Work to complete: Only those lines in the data below from the line containing "takes an engine." through the line containing "three matmuls of", both included, should be restated word for word.

Data supplied:
=== Section Start ===
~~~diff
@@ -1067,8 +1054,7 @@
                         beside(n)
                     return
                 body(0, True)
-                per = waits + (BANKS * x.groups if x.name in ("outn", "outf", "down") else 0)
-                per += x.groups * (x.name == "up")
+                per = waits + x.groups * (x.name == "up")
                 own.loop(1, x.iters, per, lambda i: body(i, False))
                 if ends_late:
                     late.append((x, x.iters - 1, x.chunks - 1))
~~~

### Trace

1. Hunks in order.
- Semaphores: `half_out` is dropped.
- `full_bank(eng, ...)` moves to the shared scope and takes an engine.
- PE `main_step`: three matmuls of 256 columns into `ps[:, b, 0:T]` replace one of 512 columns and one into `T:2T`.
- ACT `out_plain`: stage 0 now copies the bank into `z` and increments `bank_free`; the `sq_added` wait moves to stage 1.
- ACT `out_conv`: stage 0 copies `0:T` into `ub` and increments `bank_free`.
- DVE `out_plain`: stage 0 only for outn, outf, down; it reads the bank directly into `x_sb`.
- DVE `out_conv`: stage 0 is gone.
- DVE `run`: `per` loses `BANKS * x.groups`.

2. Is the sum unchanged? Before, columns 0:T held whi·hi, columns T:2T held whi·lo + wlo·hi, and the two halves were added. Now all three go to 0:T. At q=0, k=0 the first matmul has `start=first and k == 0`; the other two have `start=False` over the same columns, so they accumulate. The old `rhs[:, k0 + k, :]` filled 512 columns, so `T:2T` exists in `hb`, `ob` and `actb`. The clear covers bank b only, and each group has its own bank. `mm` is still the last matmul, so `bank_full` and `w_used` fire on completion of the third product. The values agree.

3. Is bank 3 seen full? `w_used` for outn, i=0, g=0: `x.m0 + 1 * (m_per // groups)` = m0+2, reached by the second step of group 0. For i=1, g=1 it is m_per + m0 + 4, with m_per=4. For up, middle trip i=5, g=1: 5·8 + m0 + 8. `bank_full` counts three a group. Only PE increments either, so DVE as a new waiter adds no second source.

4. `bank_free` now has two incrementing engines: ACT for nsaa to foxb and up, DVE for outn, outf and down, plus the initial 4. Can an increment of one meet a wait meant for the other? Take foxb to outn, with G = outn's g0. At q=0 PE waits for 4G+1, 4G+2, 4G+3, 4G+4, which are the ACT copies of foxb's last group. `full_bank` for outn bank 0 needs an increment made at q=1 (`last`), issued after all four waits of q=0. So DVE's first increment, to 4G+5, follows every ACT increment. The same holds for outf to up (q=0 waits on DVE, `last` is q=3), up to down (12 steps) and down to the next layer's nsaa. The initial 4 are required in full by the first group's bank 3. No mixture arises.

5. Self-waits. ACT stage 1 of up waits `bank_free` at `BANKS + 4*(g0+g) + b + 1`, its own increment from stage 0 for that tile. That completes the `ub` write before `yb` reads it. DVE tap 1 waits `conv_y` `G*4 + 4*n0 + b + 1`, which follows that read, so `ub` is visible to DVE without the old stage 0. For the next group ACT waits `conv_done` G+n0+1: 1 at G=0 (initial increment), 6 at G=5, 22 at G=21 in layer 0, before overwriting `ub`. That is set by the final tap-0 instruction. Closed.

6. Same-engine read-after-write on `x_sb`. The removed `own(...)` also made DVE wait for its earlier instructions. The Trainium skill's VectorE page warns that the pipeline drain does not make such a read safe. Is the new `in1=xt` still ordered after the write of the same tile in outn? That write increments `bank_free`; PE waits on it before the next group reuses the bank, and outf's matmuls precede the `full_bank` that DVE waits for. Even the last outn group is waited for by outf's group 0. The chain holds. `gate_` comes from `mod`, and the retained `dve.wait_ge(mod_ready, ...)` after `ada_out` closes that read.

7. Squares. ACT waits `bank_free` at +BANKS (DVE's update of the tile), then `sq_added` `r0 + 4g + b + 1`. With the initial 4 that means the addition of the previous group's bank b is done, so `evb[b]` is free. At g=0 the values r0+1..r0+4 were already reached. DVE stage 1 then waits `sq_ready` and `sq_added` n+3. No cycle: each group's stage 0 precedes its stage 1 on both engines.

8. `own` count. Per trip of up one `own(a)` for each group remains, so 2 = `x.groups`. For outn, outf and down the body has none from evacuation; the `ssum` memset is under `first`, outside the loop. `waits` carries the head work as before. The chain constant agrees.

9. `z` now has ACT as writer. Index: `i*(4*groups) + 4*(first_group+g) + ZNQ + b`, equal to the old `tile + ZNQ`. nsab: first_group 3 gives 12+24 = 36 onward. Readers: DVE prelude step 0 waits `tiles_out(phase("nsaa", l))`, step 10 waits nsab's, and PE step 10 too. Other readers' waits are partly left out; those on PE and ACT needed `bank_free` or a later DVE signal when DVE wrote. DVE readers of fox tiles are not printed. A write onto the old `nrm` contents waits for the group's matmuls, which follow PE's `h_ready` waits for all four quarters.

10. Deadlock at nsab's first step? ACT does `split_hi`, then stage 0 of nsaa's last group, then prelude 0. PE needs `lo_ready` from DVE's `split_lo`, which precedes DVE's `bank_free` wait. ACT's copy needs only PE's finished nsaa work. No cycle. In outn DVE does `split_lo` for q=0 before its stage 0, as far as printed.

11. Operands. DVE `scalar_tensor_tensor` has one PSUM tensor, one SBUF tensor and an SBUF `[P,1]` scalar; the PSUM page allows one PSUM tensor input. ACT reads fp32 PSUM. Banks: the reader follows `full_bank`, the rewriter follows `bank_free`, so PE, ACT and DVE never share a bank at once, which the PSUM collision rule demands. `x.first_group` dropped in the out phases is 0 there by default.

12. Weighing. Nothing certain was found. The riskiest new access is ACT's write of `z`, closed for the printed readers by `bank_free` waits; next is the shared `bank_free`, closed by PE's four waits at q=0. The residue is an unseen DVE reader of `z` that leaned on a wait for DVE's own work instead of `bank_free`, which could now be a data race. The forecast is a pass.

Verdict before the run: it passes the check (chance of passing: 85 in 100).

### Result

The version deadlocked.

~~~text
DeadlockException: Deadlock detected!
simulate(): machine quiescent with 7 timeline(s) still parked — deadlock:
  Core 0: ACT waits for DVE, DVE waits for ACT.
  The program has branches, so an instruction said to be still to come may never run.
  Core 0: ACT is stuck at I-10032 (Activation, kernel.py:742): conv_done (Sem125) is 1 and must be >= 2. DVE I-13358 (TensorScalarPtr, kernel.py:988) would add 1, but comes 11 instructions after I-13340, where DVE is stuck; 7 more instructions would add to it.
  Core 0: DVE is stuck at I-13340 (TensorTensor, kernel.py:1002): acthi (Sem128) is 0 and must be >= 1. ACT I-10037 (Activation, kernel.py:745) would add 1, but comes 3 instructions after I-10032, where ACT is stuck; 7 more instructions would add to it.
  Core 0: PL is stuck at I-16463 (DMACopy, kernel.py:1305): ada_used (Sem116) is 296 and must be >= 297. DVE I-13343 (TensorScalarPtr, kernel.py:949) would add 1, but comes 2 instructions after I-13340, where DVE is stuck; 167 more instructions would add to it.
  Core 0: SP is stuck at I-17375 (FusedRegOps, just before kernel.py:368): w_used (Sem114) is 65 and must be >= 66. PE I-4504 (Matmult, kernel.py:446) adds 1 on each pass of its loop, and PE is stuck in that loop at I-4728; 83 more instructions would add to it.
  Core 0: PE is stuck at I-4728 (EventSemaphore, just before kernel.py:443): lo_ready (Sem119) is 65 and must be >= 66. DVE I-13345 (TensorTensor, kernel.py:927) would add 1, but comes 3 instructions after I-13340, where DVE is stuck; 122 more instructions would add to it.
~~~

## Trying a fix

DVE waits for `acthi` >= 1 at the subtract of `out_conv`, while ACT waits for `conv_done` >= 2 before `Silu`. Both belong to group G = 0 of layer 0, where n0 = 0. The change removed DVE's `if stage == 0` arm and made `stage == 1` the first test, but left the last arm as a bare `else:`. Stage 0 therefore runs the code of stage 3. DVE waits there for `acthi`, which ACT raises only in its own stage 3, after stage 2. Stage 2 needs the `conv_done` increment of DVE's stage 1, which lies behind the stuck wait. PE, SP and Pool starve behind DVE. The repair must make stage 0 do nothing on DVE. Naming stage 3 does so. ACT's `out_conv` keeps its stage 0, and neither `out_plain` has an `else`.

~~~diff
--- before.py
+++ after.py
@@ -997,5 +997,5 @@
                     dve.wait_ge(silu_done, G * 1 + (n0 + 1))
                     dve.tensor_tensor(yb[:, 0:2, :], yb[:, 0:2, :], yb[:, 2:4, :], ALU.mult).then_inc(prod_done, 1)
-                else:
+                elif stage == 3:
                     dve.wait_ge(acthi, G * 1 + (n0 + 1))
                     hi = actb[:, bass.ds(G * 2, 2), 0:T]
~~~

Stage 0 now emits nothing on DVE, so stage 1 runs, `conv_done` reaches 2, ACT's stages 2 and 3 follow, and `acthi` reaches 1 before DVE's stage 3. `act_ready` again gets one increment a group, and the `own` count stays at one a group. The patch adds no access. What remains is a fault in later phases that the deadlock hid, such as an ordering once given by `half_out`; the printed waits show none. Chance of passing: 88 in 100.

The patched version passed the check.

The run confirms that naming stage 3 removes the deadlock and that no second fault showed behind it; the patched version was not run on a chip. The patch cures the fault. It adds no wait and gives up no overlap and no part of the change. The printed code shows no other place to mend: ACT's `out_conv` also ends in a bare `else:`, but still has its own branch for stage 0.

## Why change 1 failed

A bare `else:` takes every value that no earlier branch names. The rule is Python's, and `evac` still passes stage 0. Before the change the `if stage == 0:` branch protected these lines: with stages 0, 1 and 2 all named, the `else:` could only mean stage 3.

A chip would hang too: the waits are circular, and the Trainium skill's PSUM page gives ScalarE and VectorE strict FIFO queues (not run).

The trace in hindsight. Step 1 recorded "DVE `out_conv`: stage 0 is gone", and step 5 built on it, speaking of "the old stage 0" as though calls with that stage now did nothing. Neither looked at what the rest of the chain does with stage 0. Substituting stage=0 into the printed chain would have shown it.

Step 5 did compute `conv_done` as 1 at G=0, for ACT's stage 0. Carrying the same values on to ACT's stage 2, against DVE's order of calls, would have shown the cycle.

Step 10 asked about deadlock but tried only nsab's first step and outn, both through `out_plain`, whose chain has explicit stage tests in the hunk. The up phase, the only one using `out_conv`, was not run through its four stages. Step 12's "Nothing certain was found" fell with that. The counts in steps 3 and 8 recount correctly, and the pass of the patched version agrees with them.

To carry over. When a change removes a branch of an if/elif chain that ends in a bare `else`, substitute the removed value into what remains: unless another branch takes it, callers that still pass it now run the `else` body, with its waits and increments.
=== Section End ===
=== Section Start ===
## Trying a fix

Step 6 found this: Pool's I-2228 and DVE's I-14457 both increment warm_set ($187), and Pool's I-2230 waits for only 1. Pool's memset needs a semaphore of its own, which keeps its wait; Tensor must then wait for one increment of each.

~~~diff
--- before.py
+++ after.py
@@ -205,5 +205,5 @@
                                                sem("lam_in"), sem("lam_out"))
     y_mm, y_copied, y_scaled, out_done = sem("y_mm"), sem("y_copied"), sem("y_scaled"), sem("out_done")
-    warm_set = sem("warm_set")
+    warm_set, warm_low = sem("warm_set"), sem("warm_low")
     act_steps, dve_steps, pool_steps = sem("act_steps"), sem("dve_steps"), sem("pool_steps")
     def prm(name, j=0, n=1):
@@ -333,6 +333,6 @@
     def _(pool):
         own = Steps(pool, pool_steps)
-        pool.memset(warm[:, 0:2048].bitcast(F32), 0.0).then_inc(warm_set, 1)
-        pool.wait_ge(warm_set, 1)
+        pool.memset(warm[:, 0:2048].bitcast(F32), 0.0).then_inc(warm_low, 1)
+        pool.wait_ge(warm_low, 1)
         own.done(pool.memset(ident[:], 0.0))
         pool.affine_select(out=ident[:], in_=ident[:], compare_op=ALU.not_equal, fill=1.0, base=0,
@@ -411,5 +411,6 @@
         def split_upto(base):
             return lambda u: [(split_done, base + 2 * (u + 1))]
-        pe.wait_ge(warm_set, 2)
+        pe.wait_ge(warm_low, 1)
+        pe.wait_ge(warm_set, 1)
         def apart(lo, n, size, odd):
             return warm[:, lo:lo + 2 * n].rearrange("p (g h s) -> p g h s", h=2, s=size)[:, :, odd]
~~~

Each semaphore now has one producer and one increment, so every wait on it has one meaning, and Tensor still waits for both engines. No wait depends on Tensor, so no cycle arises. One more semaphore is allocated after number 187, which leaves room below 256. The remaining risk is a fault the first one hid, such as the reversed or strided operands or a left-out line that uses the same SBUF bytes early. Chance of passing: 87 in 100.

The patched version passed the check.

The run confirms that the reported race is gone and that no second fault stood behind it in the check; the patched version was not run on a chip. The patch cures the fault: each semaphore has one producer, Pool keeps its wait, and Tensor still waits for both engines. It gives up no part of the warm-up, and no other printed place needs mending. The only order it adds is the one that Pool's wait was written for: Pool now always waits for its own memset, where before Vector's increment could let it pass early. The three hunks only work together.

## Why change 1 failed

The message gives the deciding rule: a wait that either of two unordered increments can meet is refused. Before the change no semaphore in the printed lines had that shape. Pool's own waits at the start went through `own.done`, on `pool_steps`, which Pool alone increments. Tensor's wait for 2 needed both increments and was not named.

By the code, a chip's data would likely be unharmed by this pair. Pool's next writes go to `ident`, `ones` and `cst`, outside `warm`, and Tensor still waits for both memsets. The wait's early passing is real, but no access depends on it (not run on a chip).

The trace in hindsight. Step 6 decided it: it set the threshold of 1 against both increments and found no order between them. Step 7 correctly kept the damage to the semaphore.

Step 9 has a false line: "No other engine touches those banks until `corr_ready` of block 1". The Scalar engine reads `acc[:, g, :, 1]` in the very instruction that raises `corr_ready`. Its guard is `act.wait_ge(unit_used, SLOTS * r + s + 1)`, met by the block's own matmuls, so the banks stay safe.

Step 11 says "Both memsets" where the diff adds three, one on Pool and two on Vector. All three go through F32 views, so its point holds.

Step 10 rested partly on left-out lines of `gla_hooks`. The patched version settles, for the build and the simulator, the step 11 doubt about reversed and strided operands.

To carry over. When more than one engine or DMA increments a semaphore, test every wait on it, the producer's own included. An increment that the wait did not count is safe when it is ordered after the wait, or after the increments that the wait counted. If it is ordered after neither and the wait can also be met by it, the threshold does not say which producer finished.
=== Section End ===
=== Section Start ===
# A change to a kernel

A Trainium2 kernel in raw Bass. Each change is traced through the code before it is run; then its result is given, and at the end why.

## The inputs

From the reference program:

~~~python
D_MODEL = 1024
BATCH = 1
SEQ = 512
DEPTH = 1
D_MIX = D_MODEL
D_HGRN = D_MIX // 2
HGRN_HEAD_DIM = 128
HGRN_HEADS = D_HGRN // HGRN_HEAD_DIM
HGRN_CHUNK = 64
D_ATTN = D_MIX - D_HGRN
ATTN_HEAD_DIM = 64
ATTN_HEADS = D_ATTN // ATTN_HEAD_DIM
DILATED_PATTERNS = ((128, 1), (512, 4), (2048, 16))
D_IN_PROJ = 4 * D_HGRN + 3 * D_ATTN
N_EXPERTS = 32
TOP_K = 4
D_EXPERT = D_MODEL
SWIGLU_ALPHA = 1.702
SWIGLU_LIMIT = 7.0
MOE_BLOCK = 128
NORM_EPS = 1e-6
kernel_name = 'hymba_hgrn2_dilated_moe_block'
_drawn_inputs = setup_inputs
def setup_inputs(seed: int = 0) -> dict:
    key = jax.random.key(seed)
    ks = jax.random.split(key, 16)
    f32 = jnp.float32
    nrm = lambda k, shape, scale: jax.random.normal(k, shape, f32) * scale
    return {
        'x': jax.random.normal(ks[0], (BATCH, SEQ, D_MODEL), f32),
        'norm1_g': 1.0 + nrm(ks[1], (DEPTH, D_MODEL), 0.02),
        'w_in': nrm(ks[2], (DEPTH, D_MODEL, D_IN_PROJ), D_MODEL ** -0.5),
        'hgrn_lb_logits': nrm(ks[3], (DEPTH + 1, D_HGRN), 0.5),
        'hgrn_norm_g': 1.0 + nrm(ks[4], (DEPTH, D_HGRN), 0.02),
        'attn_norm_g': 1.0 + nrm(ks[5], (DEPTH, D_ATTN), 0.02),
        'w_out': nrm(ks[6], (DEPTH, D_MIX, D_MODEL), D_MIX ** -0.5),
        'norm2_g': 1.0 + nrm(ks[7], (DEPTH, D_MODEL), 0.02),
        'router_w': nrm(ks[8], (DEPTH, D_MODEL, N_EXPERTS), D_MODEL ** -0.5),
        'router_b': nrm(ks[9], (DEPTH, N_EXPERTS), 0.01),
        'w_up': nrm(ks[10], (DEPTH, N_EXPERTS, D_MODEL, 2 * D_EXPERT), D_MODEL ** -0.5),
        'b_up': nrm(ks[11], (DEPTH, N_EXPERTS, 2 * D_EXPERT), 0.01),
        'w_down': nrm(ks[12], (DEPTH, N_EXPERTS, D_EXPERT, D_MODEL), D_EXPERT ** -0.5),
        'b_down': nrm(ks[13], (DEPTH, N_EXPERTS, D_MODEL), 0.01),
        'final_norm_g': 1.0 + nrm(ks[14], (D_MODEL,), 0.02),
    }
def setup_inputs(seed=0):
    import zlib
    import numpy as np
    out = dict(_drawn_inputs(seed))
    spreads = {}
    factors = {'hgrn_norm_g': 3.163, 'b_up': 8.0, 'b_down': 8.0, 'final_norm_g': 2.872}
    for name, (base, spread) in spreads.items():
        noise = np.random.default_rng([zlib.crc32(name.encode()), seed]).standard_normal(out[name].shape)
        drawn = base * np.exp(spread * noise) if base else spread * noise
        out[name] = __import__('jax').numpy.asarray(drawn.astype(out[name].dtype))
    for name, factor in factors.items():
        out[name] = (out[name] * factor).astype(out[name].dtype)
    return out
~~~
=== Section End ===
Reply to the exercise:
- `full_bank(eng, ...)` moves to the shared scope and takes an engine.
- PE `main_step`: three matmuls of 256 columns into `ps[:, b, 0:T]` replace one of 512 columns and one into `T:2T`.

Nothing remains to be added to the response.